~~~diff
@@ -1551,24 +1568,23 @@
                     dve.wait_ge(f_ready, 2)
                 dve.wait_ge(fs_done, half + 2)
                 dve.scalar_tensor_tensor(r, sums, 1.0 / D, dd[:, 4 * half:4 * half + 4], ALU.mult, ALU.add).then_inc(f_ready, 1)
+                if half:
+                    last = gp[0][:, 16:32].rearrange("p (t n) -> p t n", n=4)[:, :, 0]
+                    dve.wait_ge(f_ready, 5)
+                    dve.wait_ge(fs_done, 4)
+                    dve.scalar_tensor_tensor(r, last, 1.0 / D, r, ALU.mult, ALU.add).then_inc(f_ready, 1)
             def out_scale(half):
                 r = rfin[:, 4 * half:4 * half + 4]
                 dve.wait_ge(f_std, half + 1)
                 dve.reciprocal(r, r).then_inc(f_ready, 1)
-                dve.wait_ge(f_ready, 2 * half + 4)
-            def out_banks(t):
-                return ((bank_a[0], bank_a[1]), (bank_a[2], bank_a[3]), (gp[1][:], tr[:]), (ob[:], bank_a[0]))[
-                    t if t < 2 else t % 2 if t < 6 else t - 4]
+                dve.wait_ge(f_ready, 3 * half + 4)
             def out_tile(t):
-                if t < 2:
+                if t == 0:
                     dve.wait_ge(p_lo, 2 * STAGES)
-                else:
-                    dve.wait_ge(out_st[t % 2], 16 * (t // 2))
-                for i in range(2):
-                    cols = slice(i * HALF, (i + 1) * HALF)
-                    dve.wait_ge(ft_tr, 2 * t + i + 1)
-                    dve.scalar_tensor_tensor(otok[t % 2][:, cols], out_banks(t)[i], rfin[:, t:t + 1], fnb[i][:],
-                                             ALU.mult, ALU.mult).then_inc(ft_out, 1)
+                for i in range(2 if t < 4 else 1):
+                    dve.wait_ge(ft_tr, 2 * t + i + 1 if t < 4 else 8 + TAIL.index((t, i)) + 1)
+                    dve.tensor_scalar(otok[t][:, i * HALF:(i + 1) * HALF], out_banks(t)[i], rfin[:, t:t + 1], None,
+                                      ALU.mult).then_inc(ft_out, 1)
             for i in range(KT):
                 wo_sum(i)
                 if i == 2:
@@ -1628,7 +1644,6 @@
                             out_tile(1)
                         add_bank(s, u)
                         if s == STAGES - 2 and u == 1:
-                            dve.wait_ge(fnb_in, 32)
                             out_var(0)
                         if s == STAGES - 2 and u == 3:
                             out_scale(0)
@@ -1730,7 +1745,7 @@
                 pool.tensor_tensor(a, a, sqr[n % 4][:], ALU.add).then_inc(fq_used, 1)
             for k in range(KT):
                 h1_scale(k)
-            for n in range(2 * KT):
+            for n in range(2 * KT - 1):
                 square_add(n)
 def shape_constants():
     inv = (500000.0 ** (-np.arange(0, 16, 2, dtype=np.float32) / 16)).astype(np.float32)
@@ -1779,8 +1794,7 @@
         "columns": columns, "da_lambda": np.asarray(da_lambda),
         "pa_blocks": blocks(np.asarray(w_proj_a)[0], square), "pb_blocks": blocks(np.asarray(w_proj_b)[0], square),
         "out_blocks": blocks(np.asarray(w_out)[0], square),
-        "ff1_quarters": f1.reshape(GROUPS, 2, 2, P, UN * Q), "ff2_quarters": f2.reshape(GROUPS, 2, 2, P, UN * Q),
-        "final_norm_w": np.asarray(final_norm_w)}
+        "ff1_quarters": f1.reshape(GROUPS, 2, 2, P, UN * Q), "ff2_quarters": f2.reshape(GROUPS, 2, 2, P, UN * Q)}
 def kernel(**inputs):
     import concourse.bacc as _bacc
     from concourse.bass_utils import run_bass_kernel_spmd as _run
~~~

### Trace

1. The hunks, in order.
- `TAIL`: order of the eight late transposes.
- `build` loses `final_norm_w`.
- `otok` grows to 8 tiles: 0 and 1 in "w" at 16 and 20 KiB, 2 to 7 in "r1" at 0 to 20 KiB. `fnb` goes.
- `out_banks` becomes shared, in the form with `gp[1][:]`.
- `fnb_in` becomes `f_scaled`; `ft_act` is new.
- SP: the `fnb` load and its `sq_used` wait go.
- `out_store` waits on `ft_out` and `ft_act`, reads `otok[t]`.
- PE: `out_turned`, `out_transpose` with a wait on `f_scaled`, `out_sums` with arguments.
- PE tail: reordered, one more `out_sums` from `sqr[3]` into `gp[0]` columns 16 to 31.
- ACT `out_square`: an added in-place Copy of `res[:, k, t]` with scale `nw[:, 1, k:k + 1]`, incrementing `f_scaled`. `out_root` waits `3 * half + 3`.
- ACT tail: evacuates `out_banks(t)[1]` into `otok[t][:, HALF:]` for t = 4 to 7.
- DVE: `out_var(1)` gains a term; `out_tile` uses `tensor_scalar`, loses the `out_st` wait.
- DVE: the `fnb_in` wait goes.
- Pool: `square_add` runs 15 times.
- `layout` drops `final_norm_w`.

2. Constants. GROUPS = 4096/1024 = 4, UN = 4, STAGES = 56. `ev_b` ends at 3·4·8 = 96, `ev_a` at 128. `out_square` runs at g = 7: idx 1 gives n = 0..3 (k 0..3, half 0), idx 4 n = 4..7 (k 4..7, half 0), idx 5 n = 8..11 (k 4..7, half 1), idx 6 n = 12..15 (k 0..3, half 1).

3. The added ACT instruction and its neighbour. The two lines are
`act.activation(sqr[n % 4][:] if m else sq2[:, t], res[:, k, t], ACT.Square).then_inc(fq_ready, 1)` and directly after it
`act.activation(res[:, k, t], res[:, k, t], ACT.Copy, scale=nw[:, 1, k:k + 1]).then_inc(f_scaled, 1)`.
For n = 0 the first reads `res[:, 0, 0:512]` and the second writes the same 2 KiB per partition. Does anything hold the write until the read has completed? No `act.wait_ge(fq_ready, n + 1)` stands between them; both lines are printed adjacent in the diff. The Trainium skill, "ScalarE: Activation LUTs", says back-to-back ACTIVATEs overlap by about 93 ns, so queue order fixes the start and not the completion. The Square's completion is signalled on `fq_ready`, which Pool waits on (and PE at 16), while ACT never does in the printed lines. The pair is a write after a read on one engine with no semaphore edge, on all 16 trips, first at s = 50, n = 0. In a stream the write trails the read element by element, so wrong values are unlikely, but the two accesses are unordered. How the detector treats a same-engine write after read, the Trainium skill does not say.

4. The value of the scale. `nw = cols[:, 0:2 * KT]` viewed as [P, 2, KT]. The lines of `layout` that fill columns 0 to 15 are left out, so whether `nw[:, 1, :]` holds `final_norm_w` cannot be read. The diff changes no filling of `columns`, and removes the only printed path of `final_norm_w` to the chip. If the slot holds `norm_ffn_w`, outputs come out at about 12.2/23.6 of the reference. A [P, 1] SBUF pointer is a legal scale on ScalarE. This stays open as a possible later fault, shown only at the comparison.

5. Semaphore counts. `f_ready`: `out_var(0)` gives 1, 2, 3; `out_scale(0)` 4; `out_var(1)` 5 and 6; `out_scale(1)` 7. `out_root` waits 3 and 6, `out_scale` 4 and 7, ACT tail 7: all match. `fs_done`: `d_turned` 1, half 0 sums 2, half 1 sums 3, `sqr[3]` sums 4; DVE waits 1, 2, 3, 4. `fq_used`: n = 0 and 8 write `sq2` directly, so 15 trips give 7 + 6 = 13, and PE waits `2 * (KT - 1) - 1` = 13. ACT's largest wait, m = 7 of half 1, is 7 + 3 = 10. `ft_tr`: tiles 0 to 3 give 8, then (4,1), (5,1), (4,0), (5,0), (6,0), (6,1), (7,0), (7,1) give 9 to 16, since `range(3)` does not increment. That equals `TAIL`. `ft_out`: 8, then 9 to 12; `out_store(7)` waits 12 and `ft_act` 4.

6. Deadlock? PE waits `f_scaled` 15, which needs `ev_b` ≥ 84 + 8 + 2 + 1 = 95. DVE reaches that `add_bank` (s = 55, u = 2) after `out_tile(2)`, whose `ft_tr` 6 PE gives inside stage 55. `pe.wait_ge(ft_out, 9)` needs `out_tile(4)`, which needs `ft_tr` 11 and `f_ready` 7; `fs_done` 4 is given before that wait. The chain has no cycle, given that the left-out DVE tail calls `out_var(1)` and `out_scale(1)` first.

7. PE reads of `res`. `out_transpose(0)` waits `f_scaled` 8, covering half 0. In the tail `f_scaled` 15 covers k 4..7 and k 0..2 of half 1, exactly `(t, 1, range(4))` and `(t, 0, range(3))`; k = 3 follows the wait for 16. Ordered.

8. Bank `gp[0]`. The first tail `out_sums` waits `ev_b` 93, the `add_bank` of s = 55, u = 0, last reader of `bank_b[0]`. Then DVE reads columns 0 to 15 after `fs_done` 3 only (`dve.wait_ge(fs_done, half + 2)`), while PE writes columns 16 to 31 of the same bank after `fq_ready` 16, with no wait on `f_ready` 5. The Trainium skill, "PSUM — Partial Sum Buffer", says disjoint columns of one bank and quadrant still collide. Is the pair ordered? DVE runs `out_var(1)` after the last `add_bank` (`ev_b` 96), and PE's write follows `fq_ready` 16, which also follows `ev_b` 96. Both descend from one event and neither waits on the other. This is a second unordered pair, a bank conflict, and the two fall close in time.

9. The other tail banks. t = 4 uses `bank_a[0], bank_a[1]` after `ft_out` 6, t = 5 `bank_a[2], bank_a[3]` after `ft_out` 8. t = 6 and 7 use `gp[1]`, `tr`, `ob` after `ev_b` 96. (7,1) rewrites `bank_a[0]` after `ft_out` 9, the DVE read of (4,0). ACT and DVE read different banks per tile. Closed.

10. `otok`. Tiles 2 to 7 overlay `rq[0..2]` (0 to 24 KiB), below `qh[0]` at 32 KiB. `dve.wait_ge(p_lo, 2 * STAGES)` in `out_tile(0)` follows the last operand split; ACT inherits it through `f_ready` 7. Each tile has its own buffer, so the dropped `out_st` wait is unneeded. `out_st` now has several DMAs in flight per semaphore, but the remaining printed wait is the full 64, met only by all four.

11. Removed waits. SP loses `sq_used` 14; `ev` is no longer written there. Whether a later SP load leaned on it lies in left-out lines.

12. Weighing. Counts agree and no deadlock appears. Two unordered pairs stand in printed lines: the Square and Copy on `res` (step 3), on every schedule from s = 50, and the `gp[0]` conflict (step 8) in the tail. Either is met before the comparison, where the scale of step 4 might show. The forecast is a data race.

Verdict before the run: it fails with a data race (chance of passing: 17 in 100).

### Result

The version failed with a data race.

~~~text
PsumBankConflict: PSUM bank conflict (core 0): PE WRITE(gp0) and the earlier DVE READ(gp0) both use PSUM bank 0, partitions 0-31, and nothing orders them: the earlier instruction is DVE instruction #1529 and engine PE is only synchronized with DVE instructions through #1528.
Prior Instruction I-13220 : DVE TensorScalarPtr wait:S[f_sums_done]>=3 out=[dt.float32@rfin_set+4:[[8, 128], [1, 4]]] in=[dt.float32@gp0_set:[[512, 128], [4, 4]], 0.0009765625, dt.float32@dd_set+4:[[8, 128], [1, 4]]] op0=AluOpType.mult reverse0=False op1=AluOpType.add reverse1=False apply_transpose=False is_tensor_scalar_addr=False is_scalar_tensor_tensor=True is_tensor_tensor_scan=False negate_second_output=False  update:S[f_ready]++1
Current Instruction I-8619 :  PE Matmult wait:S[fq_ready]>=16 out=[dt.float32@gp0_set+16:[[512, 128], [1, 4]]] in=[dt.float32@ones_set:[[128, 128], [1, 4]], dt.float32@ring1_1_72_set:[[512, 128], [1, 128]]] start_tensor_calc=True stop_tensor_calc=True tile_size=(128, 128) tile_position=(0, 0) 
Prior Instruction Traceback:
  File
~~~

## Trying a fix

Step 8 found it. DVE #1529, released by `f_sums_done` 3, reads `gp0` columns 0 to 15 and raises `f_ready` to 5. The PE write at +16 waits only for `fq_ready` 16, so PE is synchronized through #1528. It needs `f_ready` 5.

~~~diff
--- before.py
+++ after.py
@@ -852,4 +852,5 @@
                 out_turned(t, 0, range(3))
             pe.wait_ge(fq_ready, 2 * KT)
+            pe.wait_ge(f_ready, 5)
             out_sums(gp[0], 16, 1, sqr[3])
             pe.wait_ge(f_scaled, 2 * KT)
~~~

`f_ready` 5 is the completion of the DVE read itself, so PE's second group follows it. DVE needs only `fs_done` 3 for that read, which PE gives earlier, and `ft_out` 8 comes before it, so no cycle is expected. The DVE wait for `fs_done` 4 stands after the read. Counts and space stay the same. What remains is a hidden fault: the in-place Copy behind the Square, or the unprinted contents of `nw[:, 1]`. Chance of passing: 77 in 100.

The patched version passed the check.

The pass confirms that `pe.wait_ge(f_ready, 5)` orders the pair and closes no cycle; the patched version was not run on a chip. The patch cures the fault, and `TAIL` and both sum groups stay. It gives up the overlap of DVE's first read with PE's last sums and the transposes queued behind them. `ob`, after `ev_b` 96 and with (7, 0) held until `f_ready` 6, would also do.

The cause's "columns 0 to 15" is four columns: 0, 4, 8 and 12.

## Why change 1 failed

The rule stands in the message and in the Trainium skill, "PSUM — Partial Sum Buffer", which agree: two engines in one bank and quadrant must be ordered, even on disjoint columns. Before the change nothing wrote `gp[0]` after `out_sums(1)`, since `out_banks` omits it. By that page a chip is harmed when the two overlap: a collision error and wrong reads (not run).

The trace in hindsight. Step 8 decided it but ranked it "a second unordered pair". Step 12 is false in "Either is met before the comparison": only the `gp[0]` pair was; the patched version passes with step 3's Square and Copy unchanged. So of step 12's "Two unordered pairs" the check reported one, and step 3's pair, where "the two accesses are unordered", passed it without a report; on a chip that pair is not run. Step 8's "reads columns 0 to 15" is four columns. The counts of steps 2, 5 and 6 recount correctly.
-*-*-
*Problem description*: If a line of the data above holds the string "added", count it, then state only the total.

*Exercise response*: 2